_What you have to do_:
From the data below, retype exactly the lines starting with the one that contains "DeadlockException: Deadlock detected!" and ending with the one that contains "Tile vm_2283 (needed", both included.
──────── Data under study ────────
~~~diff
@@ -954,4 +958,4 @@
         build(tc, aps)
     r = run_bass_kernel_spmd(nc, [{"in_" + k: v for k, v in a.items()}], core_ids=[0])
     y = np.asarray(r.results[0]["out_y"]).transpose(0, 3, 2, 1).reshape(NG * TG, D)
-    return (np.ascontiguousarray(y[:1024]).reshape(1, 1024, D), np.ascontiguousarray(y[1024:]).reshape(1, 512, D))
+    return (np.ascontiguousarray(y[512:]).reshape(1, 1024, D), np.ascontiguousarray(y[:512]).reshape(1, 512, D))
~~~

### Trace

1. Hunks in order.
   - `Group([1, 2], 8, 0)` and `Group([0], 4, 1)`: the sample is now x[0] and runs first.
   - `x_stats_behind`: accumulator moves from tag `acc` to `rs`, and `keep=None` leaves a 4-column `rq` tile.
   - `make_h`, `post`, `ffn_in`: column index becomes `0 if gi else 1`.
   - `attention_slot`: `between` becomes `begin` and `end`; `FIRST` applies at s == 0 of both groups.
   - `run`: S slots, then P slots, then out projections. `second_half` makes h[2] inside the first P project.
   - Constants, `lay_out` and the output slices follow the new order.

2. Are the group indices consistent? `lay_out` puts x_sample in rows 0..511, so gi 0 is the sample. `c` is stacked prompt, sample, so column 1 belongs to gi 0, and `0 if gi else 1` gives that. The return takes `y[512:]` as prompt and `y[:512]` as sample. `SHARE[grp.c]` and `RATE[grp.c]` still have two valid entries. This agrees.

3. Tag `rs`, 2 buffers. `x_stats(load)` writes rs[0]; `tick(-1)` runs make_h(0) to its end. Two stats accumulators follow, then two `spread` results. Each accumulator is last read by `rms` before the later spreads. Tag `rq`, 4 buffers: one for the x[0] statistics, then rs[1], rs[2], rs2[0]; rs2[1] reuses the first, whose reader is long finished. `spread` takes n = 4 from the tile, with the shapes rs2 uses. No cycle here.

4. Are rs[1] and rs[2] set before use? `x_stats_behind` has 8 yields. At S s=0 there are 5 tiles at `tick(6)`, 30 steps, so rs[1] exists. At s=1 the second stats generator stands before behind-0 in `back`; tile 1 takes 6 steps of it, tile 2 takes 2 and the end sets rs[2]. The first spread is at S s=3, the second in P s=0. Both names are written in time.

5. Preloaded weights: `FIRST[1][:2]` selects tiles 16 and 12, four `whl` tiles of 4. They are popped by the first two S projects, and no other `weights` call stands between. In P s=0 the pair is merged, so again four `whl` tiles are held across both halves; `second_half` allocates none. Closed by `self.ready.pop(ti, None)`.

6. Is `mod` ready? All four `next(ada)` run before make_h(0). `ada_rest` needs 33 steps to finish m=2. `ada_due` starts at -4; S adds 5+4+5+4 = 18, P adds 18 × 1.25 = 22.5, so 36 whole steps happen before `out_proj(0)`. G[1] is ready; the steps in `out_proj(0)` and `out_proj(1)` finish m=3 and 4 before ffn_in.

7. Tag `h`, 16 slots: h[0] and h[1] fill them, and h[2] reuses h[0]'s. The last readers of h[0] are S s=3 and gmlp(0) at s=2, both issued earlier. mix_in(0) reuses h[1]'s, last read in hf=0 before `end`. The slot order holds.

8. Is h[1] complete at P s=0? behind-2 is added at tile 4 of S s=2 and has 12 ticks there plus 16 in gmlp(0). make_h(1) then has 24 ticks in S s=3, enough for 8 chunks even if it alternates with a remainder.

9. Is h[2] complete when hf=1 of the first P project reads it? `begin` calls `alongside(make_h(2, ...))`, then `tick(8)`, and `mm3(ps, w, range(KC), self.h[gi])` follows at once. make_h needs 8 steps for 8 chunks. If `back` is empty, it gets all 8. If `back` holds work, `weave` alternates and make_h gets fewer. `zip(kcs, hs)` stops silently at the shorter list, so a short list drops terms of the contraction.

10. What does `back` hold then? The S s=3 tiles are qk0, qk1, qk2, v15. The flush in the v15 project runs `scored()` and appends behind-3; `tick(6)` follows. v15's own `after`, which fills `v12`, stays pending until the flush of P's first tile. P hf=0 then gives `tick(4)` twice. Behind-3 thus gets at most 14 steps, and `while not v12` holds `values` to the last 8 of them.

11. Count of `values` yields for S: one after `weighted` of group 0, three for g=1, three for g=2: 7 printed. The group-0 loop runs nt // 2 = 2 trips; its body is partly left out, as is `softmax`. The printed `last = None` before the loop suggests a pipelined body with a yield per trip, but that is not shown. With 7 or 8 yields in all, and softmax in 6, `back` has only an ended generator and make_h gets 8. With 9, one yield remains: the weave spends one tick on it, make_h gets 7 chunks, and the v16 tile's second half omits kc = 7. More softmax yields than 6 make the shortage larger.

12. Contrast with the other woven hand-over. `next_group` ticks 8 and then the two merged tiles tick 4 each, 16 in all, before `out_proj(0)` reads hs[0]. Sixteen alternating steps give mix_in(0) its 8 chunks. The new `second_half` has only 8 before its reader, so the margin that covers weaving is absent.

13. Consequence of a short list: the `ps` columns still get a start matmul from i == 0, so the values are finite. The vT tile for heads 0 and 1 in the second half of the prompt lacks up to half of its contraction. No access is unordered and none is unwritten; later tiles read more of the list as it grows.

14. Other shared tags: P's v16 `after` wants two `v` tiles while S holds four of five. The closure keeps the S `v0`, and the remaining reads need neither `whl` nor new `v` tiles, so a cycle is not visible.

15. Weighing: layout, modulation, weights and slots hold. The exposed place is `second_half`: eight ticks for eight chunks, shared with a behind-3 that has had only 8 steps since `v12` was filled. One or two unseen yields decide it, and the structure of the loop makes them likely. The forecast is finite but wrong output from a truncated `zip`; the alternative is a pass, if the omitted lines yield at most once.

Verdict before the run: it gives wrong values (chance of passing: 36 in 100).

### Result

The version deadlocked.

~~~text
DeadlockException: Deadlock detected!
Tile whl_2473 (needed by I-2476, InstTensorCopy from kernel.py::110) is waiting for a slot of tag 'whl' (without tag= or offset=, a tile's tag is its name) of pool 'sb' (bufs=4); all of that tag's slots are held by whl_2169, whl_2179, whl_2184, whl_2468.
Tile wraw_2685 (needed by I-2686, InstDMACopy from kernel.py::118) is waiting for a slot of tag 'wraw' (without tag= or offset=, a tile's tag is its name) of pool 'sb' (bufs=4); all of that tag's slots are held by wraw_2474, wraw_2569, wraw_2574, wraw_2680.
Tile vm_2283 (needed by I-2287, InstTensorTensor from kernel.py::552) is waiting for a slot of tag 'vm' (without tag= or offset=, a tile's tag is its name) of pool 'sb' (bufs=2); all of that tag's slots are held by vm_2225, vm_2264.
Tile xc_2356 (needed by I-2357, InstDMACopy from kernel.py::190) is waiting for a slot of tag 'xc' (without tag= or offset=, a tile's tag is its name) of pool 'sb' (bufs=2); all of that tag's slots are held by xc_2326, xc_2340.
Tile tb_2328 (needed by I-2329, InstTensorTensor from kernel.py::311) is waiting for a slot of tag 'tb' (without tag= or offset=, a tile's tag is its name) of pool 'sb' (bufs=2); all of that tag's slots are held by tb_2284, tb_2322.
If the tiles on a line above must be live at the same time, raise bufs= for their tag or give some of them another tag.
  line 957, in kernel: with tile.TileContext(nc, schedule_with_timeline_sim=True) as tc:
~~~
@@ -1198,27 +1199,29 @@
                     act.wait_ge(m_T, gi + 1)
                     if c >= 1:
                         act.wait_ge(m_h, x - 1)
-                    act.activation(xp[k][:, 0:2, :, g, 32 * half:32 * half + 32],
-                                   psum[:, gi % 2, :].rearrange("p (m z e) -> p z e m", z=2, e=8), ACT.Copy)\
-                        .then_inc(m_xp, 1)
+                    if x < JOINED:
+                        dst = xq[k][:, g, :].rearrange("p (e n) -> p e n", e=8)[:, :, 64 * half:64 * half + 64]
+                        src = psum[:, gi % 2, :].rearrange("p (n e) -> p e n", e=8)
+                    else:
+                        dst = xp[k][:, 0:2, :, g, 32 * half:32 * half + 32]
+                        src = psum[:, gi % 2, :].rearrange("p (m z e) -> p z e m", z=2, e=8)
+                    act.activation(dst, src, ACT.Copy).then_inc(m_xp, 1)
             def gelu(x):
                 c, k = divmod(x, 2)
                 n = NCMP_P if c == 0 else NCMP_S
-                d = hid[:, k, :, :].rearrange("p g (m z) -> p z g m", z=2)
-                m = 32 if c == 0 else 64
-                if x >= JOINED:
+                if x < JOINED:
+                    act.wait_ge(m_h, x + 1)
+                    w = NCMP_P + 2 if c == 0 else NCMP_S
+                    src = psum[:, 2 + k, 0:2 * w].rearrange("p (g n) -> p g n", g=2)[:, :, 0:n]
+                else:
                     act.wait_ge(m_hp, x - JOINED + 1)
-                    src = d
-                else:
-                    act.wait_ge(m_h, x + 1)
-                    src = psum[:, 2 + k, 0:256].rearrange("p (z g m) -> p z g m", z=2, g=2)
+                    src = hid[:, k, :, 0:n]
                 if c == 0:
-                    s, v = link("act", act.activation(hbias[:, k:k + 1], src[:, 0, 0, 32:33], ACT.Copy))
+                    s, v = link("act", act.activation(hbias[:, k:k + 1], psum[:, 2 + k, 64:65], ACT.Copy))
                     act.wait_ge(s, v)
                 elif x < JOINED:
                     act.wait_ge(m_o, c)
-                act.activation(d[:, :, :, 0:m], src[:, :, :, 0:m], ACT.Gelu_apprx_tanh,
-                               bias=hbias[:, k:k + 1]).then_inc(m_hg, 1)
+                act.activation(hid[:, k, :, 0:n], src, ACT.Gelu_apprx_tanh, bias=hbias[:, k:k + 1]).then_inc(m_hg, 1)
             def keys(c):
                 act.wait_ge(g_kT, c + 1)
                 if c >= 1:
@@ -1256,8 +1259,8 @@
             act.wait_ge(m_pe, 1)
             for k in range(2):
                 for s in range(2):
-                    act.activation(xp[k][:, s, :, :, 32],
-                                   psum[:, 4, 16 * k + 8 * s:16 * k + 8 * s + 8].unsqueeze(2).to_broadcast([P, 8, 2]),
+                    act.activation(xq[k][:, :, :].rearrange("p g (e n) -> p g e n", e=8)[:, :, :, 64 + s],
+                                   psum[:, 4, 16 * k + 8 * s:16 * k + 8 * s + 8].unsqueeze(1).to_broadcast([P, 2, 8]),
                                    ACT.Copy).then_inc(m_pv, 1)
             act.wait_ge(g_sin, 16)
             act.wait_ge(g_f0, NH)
────────
_Solution to the problem_:
DeadlockException: Deadlock detected!
Tile whl_2473 (needed by I-2476, InstTensorCopy from kernel.py::110) is waiting for a slot of tag 'whl' (without tag= or offset=, a tile's tag is its name) of pool 'sb' (bufs=4); all of that tag's slots are held by whl_2169, whl_2179, whl_2184, whl_2468.
Tile wraw_2685 (needed by I-2686, InstDMACopy from kernel.py::118) is waiting for a slot of tag 'wraw' (without tag= or offset=, a tile's tag is its name) of pool 'sb' (bufs=4); all of that tag's slots are held by wraw_2474, wraw_2569, wraw_2574, wraw_2680.
Tile vm_2283 (needed by I-2287, InstTensorTensor from kernel.py::552) is waiting for a slot of tag 'vm' (without tag= or offset=, a tile's tag is its name) of pool 'sb' (bufs=2); all of that tag's slots are held by vm_2225, vm_2264.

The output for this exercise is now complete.